WHAT THE TASK ASKS: Would you please output, word for word, the span of the listing below that opens on the line containing "V.tensor_tensor(ST[:, c +" and closes on the line containing "16 * gi], ALU.mult)"? Include both ends and nothing more.

DATASET ENTRIES:
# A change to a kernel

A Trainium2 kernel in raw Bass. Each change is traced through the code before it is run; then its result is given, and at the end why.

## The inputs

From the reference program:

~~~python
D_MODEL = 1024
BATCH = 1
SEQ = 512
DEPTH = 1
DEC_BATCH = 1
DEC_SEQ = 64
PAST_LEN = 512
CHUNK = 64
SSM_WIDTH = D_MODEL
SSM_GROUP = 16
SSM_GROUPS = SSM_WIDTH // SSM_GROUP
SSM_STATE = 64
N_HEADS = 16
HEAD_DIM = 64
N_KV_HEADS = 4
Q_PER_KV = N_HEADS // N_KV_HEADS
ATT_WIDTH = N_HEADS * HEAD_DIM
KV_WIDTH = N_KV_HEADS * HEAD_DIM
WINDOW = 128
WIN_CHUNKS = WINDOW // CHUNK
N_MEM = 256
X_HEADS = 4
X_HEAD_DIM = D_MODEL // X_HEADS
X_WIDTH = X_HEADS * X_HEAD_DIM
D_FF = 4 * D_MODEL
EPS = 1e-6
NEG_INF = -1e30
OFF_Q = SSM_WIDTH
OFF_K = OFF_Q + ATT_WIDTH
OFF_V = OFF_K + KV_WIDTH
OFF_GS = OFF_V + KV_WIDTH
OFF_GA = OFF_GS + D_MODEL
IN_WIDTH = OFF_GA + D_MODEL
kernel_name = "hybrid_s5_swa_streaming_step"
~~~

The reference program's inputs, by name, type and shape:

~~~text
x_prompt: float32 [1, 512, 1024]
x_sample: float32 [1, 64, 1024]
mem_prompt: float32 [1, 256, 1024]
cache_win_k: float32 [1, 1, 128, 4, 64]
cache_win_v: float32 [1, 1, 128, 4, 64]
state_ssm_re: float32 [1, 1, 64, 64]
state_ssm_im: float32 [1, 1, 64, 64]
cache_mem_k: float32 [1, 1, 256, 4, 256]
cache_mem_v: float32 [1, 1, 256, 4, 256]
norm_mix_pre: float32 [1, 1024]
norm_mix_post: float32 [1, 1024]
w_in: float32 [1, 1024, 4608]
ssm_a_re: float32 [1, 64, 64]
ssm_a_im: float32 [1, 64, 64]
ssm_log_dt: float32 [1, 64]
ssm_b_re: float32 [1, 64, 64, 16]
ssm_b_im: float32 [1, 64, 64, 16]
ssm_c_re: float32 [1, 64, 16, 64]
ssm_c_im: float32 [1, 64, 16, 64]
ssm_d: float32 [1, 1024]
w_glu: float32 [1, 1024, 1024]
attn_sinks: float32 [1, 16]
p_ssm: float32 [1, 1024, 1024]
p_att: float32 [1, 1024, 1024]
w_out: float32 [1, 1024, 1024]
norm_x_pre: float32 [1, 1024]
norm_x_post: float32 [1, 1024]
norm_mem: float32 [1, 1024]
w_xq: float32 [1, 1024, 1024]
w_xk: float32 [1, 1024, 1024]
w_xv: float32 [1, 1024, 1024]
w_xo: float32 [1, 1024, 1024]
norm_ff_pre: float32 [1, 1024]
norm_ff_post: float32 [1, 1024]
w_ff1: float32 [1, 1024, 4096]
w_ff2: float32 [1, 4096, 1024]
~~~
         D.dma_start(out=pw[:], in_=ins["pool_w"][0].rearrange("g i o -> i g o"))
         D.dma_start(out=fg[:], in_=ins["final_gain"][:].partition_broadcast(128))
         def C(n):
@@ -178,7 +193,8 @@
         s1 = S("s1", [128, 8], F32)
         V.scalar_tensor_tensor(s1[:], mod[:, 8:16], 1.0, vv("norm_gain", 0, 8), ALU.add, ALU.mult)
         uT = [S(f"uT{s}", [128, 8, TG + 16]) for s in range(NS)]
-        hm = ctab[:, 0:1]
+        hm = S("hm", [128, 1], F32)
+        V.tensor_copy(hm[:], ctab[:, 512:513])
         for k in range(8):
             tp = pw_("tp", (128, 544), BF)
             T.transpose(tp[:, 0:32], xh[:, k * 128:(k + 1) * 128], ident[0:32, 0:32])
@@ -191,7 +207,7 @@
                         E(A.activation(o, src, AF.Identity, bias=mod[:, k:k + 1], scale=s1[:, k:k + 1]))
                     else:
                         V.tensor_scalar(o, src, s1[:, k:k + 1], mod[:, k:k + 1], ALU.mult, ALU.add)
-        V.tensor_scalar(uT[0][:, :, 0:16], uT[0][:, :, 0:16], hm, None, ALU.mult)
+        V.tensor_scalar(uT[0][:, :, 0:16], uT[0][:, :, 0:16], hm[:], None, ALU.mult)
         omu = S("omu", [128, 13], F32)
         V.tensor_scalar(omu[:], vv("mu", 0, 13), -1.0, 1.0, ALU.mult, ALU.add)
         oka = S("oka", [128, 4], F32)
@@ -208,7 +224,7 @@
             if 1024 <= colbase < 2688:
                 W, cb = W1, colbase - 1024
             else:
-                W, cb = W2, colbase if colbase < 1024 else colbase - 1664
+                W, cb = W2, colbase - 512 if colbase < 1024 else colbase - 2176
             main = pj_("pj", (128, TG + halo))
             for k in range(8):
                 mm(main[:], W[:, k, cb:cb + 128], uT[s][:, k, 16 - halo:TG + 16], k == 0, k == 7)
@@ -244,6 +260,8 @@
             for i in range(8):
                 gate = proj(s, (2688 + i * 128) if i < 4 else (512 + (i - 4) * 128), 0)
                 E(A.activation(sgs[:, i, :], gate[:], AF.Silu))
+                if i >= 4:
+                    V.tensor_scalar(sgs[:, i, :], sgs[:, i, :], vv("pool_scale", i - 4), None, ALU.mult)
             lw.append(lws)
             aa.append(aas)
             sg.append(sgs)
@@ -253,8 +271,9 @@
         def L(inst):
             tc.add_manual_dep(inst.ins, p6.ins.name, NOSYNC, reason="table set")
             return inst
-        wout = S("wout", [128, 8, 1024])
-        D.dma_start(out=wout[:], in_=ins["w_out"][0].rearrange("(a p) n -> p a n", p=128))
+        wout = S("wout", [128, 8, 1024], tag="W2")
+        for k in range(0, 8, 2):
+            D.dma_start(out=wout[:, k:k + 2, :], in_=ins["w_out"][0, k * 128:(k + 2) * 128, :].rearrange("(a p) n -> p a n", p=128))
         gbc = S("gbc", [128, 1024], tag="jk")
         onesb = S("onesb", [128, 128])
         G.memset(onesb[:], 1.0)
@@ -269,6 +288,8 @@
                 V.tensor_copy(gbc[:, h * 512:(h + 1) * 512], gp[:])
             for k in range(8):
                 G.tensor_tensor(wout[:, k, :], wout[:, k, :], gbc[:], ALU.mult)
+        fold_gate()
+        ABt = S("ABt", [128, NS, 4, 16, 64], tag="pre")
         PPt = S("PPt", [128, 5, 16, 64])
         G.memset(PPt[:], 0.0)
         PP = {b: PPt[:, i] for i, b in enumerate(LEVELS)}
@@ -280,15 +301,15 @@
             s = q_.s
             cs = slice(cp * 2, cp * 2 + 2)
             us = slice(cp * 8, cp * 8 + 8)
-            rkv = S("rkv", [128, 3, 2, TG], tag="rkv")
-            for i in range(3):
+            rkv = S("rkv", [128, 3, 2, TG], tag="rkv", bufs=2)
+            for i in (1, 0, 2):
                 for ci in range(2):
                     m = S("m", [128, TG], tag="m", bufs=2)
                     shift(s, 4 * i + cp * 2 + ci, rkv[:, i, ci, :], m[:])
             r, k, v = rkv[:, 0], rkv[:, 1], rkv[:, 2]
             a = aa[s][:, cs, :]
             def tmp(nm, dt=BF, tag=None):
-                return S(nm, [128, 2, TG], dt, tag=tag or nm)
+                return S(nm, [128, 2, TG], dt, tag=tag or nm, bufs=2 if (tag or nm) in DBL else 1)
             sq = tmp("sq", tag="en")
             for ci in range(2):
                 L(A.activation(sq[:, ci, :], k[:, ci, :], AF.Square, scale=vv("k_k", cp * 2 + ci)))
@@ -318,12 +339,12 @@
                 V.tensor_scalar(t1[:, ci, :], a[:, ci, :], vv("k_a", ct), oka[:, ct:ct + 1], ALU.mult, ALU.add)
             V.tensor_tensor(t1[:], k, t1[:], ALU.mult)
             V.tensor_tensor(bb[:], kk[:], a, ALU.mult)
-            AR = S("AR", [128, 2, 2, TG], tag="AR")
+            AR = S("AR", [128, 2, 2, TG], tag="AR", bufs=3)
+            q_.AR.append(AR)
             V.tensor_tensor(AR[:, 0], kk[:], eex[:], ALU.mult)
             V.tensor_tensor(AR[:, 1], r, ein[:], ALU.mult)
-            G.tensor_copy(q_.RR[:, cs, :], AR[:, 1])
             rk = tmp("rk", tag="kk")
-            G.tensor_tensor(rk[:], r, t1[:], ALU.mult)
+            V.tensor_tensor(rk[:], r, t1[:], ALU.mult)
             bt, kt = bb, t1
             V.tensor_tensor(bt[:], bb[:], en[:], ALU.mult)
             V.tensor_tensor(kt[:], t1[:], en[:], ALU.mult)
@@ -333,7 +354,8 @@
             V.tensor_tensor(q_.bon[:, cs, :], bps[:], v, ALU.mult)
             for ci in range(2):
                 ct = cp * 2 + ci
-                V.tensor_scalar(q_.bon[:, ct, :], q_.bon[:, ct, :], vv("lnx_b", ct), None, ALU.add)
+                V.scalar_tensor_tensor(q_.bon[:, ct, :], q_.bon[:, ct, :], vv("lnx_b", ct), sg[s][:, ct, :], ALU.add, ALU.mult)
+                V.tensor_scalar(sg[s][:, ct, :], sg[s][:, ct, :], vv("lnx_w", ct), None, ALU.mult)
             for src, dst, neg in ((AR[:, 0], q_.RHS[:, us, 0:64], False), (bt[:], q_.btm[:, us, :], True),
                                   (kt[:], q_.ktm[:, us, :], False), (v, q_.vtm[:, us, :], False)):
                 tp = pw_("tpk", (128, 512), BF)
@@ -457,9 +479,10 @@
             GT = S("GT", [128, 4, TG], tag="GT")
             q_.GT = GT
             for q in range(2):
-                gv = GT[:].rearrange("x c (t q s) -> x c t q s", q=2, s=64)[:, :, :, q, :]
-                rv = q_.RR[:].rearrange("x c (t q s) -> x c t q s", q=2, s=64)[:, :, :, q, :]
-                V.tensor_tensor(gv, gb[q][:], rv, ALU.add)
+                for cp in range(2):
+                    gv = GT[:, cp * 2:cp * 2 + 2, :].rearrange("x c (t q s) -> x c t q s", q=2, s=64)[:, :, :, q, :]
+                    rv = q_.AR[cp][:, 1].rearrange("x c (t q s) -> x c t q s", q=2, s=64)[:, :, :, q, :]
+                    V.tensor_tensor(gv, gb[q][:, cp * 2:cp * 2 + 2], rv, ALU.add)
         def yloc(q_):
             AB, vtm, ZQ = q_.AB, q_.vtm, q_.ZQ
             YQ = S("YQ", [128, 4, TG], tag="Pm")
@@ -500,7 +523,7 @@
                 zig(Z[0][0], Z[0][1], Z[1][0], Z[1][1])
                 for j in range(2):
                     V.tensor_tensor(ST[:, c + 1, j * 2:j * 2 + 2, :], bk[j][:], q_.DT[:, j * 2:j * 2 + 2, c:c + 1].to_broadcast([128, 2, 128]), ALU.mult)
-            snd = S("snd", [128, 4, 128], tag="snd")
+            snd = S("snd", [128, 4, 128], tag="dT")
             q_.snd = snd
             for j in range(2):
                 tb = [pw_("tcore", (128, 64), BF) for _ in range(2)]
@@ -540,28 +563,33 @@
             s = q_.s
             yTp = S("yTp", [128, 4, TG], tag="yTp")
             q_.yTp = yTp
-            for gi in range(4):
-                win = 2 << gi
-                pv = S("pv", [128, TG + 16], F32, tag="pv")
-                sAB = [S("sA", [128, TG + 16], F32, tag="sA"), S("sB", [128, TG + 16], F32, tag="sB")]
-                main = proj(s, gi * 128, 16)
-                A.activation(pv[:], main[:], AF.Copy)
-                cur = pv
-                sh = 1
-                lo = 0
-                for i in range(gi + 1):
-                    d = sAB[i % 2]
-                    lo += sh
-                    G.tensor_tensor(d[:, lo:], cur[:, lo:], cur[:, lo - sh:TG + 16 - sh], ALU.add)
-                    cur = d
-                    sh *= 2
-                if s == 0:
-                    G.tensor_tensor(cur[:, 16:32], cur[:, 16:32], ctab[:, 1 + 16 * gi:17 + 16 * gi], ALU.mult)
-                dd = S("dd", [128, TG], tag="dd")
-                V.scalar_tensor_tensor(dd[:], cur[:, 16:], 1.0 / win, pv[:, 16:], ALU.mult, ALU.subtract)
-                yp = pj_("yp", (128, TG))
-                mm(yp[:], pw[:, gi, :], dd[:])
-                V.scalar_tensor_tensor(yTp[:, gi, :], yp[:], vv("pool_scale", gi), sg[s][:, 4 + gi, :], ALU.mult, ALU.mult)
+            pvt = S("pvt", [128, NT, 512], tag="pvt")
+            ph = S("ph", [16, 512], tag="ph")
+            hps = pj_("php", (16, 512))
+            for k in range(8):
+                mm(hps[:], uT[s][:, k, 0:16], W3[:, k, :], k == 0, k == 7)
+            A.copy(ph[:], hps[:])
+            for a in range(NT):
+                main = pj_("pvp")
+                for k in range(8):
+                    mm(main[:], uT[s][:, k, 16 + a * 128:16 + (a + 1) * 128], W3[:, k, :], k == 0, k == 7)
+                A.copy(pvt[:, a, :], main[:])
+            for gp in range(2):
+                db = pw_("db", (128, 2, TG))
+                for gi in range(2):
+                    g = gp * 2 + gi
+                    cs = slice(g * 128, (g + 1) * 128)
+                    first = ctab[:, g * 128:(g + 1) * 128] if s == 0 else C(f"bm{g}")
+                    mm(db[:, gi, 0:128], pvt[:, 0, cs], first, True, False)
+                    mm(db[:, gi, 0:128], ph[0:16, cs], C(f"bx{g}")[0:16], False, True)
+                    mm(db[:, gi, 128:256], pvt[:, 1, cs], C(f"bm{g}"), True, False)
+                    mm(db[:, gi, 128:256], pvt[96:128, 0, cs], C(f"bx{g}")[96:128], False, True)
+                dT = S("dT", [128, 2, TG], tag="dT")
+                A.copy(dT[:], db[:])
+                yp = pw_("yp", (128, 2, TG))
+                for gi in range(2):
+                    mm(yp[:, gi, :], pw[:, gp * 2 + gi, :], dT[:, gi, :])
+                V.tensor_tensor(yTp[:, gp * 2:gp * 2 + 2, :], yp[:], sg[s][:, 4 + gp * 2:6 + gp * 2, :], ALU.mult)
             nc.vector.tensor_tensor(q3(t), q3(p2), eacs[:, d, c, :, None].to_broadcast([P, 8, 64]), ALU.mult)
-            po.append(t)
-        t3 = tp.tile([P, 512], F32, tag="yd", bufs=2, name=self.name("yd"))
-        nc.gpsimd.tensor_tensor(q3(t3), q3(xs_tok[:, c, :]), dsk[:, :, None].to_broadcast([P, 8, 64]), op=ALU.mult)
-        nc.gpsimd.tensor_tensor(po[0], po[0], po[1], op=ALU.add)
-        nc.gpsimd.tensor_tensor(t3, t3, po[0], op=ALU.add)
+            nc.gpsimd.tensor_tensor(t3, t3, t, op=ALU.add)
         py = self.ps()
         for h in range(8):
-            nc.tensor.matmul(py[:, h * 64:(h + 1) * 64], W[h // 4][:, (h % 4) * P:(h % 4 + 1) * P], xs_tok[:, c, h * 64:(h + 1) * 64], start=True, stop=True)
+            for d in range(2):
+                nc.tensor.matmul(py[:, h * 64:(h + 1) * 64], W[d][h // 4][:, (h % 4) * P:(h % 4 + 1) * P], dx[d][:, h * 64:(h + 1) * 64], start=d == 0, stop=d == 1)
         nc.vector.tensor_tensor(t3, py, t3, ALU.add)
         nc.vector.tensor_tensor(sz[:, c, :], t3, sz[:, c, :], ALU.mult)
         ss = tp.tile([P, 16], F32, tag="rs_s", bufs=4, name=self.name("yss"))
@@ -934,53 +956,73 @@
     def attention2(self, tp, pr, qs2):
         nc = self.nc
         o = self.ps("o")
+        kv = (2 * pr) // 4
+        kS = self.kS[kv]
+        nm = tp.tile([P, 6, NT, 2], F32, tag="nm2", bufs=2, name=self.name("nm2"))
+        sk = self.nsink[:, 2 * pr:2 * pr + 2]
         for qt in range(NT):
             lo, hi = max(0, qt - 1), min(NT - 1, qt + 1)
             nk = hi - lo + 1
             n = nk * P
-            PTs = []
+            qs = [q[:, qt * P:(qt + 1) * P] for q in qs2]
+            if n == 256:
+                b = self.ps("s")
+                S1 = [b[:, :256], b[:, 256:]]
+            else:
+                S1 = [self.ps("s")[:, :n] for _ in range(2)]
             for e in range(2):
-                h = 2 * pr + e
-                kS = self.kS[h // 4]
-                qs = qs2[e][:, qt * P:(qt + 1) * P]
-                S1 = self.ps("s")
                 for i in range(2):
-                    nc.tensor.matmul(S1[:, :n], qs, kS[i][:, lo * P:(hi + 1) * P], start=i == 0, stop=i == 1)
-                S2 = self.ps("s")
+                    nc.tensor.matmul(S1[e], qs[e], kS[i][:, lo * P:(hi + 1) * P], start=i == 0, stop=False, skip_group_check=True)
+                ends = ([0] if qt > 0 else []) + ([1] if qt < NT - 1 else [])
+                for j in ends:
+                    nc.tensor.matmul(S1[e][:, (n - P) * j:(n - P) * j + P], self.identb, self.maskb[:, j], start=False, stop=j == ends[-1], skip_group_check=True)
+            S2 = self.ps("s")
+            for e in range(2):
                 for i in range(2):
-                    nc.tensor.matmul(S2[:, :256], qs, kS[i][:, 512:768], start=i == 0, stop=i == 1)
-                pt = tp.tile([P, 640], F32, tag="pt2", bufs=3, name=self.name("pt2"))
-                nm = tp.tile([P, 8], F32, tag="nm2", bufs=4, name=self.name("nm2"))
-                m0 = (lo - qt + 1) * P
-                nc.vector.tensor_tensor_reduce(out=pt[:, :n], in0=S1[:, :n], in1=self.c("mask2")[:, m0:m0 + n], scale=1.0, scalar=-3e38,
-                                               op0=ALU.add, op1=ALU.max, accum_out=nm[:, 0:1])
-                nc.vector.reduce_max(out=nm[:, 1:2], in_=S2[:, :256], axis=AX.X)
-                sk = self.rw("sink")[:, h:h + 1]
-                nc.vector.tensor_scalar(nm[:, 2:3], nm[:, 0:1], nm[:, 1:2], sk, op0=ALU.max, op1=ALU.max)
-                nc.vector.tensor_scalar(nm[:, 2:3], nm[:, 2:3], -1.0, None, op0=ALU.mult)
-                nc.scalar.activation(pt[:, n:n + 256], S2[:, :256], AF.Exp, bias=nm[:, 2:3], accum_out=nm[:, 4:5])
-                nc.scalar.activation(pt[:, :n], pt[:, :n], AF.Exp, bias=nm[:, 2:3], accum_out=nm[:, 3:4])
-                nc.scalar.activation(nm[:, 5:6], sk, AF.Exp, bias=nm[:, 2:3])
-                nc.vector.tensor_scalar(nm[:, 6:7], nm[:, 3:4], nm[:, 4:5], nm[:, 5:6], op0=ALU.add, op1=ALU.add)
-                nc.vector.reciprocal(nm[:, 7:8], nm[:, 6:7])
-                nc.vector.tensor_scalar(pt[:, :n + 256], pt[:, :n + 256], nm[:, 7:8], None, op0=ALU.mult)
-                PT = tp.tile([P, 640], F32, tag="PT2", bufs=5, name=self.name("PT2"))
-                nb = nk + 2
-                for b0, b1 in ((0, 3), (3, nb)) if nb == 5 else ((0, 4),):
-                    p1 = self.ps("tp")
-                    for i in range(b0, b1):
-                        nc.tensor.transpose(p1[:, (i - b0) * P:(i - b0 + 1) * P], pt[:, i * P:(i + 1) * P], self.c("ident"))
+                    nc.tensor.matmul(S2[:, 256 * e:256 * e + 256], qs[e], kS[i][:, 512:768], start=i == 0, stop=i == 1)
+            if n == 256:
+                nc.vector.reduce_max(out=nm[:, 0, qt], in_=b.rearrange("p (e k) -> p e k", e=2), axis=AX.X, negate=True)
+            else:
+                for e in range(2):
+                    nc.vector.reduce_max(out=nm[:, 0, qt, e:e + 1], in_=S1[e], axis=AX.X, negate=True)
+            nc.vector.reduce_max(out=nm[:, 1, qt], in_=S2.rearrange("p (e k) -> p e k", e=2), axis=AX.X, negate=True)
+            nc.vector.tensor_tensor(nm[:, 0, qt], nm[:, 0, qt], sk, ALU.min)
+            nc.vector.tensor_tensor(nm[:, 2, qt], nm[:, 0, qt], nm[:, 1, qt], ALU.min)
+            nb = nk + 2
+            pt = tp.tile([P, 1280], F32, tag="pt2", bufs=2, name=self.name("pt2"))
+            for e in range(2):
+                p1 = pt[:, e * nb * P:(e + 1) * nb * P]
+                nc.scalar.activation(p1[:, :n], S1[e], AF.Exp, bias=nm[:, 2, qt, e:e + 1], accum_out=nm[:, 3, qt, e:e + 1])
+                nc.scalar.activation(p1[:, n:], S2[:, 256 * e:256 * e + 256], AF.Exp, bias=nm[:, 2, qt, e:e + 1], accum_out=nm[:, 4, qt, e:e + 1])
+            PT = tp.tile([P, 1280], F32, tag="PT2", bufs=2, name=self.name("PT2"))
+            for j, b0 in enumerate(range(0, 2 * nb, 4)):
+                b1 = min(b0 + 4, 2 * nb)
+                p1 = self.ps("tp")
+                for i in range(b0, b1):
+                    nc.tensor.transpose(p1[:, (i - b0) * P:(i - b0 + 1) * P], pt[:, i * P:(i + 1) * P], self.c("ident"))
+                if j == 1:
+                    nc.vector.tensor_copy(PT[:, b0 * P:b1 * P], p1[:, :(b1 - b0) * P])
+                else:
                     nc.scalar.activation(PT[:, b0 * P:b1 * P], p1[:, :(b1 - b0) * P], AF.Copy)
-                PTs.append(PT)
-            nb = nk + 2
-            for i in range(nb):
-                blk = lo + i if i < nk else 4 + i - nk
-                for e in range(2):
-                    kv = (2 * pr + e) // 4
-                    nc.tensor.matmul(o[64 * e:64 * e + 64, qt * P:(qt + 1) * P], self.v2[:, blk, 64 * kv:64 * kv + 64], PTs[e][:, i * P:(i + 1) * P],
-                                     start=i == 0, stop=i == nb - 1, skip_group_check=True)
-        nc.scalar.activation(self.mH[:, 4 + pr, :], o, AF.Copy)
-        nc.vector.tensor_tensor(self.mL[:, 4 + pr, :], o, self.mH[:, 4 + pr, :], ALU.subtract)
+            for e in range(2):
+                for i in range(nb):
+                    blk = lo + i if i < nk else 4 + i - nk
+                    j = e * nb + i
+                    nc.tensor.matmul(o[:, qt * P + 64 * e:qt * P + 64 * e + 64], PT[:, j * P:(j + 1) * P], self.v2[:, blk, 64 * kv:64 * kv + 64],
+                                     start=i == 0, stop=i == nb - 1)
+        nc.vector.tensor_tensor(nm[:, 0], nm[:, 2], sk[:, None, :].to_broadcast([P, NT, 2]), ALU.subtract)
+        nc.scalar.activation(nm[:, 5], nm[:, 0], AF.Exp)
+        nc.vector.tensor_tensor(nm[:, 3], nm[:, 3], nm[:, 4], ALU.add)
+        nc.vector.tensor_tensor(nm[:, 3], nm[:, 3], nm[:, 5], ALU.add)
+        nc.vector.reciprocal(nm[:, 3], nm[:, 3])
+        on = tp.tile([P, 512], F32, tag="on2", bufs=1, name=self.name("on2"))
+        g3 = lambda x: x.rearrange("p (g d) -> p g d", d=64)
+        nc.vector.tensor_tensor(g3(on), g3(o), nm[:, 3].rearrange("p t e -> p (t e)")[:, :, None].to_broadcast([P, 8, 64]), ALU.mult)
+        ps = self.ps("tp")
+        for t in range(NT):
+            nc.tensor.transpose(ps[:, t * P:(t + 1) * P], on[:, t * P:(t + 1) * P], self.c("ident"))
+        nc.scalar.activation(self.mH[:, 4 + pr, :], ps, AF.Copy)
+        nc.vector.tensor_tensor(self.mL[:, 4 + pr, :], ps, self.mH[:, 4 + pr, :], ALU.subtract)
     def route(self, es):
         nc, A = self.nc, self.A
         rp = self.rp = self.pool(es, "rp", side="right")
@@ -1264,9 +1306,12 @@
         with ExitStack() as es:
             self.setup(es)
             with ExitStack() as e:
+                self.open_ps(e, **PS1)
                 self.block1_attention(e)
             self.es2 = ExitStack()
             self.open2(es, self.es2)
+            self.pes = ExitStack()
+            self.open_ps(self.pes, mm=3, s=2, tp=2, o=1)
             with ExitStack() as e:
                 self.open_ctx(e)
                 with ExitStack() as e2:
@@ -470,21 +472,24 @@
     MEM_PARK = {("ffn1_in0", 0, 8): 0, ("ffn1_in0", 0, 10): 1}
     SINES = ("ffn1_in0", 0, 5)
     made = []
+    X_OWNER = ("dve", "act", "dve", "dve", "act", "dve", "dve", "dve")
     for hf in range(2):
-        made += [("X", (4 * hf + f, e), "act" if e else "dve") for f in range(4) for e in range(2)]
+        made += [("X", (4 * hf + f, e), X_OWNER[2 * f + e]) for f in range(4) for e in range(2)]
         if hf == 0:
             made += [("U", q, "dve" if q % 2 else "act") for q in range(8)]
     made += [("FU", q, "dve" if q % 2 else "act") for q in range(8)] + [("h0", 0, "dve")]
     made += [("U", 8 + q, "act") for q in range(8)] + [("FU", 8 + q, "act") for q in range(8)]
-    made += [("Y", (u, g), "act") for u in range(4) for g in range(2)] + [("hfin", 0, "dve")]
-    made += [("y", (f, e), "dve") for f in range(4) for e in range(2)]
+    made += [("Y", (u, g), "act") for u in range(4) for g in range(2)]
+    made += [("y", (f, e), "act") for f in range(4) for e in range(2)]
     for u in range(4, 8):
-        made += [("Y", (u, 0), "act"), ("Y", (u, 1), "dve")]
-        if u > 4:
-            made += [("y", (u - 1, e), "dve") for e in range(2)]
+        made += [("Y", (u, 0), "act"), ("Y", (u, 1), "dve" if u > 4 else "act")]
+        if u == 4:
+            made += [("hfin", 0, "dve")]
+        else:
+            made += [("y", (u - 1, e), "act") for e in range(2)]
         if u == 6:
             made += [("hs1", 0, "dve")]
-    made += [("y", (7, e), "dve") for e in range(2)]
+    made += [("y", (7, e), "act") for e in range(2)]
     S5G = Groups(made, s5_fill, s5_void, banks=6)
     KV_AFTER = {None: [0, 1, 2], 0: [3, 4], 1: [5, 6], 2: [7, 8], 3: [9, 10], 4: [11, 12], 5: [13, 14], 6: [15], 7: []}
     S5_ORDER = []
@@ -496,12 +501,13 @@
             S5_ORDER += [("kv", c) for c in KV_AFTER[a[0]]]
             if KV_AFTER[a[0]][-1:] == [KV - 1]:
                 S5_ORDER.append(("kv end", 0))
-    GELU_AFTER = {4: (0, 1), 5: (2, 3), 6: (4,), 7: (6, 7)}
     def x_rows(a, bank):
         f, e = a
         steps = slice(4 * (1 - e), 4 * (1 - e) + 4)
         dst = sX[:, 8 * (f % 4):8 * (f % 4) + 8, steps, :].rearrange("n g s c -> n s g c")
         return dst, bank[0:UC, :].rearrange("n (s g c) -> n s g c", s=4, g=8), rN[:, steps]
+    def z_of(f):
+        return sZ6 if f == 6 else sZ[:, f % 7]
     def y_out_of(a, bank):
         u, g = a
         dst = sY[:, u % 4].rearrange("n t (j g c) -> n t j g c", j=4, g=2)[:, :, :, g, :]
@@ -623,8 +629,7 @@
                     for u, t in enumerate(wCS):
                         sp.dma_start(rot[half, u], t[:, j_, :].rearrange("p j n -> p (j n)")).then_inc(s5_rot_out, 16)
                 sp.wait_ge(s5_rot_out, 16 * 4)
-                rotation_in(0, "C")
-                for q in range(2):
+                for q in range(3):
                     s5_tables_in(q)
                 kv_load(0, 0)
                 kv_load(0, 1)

WORKED SOLUTION:
                     V.tensor_tensor(ST[:, c + 1, j * 2:j * 2 + 2, :], bk[j][:], q_.DT[:, j * 2:j * 2 + 2, c:c + 1].to_broadcast([128, 2, 128]), ALU.mult)
-            snd = S("snd", [128, 4, 128], tag="snd")
+            snd = S("snd", [128, 4, 128], tag="dT")
             q_.snd = snd
             for j in range(2):
                 tb = [pw_("tcore", (128, 64), BF) for _ in range(2)]
@@ -540,28 +563,33 @@
             s = q_.s
             yTp = S("yTp", [128, 4, TG], tag="yTp")
             q_.yTp = yTp
-            for gi in range(4):
-                win = 2 << gi
-                pv = S("pv", [128, TG + 16], F32, tag="pv")
-                sAB = [S("sA", [128, TG + 16], F32, tag="sA"), S("sB", [128, TG + 16], F32, tag="sB")]
-                main = proj(s, gi * 128, 16)
-                A.activation(pv[:], main[:], AF.Copy)
-                cur = pv
-                sh = 1
-                lo = 0
-                for i in range(gi + 1):
-                    d = sAB[i % 2]
-                    lo += sh
-                    G.tensor_tensor(d[:, lo:], cur[:, lo:], cur[:, lo - sh:TG + 16 - sh], ALU.add)
-                    cur = d
-                    sh *= 2
-                if s == 0:
-                    G.tensor_tensor(cur[:, 16:32], cur[:, 16:32], ctab[:, 1 + 16 * gi:17 + 16 * gi], ALU.mult)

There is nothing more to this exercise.